Work task
Quote the entries below from the line with "- g0(0): +2, 4. g1(0): +2, 6; u0 ends, 5." through the line with "- End: holding", both ends included, and only those lines.

+++ Records supplied +++

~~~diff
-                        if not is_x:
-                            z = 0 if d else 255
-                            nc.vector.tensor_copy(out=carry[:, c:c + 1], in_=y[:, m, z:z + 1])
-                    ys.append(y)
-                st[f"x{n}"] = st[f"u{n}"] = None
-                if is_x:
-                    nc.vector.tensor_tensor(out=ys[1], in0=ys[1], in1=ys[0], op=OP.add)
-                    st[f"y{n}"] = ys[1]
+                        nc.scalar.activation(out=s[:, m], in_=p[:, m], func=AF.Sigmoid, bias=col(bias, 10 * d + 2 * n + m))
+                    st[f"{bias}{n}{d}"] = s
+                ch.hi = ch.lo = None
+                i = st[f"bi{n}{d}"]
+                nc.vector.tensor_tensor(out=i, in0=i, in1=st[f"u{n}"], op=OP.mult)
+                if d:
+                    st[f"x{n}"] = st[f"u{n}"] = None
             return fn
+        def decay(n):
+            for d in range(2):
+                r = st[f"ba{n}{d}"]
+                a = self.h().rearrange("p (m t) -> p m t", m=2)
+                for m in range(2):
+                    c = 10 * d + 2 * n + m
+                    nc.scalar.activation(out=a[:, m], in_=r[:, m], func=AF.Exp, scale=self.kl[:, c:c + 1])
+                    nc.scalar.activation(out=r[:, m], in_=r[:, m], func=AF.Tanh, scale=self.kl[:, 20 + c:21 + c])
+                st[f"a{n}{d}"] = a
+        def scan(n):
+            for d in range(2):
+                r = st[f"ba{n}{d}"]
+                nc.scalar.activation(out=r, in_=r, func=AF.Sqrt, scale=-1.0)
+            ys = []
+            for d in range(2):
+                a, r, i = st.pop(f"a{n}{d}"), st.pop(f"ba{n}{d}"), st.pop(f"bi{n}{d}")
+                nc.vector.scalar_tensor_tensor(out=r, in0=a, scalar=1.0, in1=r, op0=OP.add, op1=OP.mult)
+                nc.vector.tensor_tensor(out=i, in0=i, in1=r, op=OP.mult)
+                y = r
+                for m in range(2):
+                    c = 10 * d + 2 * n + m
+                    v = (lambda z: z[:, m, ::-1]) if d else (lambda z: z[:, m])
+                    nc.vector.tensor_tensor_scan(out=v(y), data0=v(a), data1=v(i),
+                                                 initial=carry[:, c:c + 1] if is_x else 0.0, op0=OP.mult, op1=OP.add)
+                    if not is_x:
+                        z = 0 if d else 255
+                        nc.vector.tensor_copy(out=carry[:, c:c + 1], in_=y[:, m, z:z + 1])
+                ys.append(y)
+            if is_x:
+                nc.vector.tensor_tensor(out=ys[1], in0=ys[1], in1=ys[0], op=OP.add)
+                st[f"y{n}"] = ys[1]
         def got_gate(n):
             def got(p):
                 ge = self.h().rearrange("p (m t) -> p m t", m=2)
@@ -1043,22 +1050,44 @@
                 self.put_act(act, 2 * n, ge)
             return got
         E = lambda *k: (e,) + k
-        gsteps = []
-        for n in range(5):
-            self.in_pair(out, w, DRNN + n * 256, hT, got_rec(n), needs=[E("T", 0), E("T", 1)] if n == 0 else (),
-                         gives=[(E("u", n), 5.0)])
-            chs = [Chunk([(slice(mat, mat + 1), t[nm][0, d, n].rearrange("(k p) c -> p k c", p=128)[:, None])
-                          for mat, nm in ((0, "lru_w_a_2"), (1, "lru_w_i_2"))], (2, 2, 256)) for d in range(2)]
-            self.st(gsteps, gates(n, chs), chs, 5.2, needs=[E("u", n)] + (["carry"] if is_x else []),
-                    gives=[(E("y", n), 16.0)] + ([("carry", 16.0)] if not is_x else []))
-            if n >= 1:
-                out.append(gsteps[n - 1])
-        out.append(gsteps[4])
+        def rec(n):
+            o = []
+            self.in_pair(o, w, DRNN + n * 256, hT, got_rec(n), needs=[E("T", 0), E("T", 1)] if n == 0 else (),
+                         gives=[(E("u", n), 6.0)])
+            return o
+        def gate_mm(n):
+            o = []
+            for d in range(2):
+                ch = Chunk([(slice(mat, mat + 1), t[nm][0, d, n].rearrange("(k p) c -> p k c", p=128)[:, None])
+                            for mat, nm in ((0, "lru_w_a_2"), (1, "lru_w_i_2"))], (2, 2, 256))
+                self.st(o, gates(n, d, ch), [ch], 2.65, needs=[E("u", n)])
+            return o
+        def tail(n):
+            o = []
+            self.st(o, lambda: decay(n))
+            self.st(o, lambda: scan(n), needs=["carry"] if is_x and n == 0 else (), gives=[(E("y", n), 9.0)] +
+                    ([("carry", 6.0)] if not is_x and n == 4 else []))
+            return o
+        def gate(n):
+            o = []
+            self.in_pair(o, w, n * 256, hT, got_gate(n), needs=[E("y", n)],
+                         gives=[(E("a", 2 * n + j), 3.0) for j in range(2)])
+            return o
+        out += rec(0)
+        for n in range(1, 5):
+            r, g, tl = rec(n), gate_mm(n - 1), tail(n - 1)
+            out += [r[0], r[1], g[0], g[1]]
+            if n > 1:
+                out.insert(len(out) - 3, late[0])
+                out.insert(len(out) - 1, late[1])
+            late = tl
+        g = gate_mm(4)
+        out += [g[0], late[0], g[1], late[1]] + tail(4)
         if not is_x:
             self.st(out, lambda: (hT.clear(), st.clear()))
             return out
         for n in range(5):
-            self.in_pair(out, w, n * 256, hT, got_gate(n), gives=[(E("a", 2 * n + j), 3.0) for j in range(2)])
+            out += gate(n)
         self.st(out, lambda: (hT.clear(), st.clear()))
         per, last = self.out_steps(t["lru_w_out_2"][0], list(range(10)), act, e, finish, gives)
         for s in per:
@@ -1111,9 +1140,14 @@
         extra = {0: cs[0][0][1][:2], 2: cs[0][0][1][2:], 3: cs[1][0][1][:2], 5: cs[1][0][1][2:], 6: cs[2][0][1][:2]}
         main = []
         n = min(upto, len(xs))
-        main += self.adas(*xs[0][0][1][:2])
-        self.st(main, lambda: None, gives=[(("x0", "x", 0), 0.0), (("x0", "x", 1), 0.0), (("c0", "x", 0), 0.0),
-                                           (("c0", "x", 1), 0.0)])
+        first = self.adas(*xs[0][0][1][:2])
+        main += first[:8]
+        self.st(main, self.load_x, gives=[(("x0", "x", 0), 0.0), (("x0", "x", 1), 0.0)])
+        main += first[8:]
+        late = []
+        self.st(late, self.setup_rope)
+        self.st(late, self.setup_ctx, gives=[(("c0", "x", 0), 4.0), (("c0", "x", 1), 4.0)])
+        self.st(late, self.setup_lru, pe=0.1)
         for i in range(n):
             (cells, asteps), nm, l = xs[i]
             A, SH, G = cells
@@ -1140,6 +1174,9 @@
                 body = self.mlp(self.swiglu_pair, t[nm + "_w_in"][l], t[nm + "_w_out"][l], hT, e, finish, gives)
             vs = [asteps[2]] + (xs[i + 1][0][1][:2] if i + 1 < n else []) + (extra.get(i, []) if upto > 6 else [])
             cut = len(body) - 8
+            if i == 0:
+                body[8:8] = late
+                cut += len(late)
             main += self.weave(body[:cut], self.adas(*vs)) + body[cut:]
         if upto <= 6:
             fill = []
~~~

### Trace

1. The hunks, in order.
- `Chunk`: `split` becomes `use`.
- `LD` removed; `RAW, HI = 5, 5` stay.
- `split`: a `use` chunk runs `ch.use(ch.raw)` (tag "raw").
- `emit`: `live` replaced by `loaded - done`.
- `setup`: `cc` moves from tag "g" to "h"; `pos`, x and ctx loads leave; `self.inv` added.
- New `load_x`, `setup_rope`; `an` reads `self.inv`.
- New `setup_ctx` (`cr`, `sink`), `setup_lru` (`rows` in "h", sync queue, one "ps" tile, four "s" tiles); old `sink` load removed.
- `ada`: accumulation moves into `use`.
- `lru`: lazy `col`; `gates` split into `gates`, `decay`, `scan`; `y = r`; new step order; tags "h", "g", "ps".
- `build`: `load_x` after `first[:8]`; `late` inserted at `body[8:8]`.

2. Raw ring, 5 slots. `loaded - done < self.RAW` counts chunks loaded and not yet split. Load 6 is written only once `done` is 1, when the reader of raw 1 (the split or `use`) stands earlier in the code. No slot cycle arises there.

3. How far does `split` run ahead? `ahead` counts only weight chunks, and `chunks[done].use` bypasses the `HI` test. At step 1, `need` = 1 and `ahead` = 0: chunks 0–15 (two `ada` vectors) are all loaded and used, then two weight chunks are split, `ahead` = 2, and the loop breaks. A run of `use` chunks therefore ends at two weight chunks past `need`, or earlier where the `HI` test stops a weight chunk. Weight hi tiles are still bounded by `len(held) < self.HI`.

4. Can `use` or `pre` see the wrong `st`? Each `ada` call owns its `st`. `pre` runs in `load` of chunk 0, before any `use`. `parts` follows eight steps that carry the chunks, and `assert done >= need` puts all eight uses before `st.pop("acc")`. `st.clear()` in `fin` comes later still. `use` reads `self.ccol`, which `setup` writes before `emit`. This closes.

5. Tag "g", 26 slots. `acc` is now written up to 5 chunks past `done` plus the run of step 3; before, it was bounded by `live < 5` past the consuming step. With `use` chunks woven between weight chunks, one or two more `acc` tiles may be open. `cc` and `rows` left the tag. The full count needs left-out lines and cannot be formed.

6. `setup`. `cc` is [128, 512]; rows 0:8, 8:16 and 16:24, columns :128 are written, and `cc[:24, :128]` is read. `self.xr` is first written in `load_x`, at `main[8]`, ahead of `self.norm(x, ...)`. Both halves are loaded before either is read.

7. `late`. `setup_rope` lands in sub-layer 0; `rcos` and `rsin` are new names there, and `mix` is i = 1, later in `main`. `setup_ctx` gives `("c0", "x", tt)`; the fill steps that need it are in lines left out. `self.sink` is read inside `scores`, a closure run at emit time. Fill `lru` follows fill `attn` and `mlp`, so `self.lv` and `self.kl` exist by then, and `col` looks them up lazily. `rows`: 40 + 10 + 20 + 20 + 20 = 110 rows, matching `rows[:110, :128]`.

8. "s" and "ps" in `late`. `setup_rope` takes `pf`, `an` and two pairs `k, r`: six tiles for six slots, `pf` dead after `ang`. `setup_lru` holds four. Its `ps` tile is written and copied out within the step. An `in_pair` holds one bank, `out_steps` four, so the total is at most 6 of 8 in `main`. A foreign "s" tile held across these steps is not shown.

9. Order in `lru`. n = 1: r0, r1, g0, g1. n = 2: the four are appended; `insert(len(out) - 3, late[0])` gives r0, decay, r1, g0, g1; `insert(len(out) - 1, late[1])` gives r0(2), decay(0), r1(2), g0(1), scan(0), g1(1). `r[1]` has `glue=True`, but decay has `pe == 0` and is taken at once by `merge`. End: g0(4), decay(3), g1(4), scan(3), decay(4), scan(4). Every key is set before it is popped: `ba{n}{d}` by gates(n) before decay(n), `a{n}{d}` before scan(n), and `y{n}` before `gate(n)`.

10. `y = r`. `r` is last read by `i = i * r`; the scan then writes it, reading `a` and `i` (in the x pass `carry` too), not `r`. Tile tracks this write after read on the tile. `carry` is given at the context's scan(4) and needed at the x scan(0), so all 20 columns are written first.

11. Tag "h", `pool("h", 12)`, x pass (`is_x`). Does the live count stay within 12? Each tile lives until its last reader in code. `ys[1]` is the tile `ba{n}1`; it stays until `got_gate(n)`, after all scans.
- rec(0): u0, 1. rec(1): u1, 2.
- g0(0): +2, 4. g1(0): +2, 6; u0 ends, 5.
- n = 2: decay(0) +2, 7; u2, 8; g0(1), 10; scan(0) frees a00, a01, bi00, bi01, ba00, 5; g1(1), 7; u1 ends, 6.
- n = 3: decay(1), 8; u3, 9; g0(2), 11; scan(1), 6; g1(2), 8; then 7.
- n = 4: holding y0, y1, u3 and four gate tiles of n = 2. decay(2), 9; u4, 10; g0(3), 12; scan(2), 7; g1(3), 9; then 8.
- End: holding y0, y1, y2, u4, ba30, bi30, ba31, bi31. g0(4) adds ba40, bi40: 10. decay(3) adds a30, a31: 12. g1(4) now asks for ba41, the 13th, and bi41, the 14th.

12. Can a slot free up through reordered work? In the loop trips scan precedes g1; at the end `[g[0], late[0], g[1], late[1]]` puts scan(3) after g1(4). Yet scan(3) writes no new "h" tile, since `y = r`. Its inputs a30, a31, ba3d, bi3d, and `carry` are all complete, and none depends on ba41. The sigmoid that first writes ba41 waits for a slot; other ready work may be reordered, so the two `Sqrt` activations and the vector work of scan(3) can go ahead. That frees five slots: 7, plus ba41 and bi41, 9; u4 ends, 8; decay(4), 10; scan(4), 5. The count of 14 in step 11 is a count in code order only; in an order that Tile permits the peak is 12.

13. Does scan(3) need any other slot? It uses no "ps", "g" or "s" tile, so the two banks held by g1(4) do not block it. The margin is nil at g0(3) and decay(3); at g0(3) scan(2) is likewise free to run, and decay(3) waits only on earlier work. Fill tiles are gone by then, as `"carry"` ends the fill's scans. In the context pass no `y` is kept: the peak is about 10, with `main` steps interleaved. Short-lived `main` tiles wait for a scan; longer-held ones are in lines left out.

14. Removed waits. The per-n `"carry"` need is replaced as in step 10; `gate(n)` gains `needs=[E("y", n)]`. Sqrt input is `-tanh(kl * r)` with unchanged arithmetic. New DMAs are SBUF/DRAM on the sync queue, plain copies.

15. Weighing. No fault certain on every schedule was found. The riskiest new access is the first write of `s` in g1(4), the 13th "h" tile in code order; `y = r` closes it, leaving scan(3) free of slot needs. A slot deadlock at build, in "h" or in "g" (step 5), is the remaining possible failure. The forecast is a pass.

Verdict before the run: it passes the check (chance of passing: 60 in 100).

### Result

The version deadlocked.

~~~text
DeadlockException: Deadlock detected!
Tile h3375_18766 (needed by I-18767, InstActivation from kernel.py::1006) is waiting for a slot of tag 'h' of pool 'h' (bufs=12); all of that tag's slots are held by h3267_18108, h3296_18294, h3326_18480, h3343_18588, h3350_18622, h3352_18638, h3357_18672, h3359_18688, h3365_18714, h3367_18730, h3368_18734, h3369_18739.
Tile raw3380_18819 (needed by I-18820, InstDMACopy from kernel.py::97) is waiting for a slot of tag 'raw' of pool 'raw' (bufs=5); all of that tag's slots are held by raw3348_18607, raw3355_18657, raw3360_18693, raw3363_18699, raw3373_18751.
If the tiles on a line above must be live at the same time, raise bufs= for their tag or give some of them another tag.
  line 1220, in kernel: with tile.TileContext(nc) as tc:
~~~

+++

Answer section
- g0(0): +2, 4. g1(0): +2, 6; u0 ends, 5.
- n = 2: decay(0) +2, 7; u2, 8; g0(1), 10; scan(0) frees a00, a01, bi00, bi01, ba00, 5; g1(1), 7; u1 ends, 6.
- n = 3: decay(1), 8; u3, 9; g0(2), 11; scan(1), 6; g1(2), 8; then 7.
- n = 4: holding y0, y1, u3 and four gate tiles of n = 2. decay(2), 9; u4, 10; g0(3), 12; scan(2), 7; g1(3), 9; then 8.
- End: holding y0, y1, y2, u4, ba30, bi30, ba31, bi31. g0(4) adds ba40, bi40: 10. decay(3) adds a30, a31: 12. g1(4) now asks for ba41, the 13th, and bi41, the 14th.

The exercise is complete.